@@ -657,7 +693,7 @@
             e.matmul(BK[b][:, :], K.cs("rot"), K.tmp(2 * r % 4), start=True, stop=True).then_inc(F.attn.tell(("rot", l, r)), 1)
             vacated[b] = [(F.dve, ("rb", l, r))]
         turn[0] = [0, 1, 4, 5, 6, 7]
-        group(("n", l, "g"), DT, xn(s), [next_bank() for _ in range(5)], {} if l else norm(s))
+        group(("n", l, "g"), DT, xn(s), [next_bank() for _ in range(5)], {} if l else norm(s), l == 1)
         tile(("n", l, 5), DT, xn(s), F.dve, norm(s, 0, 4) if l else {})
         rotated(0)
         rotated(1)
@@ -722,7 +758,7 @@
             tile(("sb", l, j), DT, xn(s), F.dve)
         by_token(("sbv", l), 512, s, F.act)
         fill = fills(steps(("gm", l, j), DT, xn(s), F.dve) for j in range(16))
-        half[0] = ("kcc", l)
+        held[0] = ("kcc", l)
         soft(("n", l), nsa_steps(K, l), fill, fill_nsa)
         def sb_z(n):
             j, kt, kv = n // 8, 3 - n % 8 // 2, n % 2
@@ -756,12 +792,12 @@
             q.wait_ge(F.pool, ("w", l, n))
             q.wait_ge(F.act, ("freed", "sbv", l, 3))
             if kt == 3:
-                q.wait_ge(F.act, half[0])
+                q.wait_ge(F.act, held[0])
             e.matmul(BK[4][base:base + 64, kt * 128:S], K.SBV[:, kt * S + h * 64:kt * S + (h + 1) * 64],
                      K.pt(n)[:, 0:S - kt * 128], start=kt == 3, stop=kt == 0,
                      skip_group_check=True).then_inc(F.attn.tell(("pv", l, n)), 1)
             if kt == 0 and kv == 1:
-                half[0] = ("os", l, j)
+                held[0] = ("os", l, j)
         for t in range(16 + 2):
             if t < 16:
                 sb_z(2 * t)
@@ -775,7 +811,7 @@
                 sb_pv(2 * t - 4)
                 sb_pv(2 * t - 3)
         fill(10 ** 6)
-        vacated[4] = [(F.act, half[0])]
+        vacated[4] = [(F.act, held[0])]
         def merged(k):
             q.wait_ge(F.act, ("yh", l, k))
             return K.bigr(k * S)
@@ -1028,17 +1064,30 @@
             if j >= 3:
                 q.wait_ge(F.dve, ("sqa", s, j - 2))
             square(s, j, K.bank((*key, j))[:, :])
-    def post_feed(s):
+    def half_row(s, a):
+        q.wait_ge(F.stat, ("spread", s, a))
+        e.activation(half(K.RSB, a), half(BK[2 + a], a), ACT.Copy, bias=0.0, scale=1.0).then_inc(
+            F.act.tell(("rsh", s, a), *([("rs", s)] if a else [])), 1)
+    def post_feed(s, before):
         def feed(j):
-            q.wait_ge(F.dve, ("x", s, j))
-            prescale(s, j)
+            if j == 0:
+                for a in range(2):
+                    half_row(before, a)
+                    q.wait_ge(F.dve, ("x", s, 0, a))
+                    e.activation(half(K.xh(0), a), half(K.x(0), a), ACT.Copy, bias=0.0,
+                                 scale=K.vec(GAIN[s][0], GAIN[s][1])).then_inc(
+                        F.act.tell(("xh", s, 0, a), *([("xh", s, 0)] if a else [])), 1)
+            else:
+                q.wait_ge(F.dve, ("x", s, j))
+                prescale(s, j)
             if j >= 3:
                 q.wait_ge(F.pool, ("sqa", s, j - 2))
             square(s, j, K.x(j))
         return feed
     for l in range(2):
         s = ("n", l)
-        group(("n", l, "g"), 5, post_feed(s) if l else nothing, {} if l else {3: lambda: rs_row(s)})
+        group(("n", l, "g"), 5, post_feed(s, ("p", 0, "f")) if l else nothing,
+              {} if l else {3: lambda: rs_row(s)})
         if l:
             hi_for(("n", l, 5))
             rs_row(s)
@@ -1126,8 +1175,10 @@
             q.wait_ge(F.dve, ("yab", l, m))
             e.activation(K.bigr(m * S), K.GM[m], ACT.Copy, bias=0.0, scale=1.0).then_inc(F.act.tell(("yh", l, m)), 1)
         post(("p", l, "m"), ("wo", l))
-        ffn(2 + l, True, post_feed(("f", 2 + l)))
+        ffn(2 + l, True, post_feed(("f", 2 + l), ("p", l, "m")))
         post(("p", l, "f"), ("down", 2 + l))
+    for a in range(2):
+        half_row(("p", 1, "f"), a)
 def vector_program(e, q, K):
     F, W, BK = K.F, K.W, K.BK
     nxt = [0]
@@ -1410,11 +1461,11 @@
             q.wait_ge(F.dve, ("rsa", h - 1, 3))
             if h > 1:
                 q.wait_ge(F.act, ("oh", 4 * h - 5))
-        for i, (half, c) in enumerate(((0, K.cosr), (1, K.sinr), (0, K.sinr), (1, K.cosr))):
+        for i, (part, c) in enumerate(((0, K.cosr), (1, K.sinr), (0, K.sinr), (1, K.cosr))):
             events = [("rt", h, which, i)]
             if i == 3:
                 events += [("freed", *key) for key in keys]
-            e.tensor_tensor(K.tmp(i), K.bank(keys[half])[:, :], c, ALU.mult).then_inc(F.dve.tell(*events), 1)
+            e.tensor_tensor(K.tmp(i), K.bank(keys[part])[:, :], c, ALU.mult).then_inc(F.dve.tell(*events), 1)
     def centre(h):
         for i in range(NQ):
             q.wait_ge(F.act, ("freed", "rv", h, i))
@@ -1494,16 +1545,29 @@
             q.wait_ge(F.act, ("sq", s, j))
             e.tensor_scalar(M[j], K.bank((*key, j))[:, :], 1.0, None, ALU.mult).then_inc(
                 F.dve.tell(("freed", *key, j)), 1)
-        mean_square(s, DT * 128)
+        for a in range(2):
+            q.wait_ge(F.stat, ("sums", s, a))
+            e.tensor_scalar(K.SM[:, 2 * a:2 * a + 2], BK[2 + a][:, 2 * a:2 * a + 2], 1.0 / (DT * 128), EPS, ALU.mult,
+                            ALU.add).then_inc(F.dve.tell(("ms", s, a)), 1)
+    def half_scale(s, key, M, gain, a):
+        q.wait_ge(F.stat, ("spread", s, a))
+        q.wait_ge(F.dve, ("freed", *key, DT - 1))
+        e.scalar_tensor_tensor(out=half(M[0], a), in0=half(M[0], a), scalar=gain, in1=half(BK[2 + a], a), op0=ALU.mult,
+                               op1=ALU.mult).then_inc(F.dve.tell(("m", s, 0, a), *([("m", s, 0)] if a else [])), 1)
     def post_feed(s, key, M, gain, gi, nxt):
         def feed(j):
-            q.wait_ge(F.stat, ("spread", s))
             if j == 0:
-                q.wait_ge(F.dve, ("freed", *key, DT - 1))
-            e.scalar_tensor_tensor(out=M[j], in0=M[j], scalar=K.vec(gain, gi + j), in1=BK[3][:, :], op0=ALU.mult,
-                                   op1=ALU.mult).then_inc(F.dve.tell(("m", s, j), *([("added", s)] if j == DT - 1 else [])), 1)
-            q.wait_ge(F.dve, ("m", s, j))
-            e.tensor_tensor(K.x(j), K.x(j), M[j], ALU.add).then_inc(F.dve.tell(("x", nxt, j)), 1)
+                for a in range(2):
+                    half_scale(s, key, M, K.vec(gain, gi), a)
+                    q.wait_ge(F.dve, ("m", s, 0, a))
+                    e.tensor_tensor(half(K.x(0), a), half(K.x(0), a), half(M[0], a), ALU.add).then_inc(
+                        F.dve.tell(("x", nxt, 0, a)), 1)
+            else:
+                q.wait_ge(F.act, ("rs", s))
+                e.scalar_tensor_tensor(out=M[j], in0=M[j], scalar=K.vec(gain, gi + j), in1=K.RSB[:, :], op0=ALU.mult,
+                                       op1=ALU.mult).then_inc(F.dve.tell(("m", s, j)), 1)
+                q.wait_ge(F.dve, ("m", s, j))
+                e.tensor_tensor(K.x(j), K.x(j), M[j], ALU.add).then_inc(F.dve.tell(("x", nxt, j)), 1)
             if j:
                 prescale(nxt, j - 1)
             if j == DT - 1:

◇ ◇ ◇

- _WHAT THE TASK ASKS_: Look through the entries above, and wherever a line holds the string "keys", copy it.

- _YOUR RESPONSE_:
                 events += [("freed", *key) for key in keys]
-            e.tensor_tensor(K.tmp(i), K.bank(keys[half])[:, :], c, ALU.mult).then_inc(F.dve.tell(*events), 1)
+            e.tensor_tensor(K.tmp(i), K.bank(keys[part])[:, :], c, ALU.mult).then_inc(F.dve.tell(*events), 1)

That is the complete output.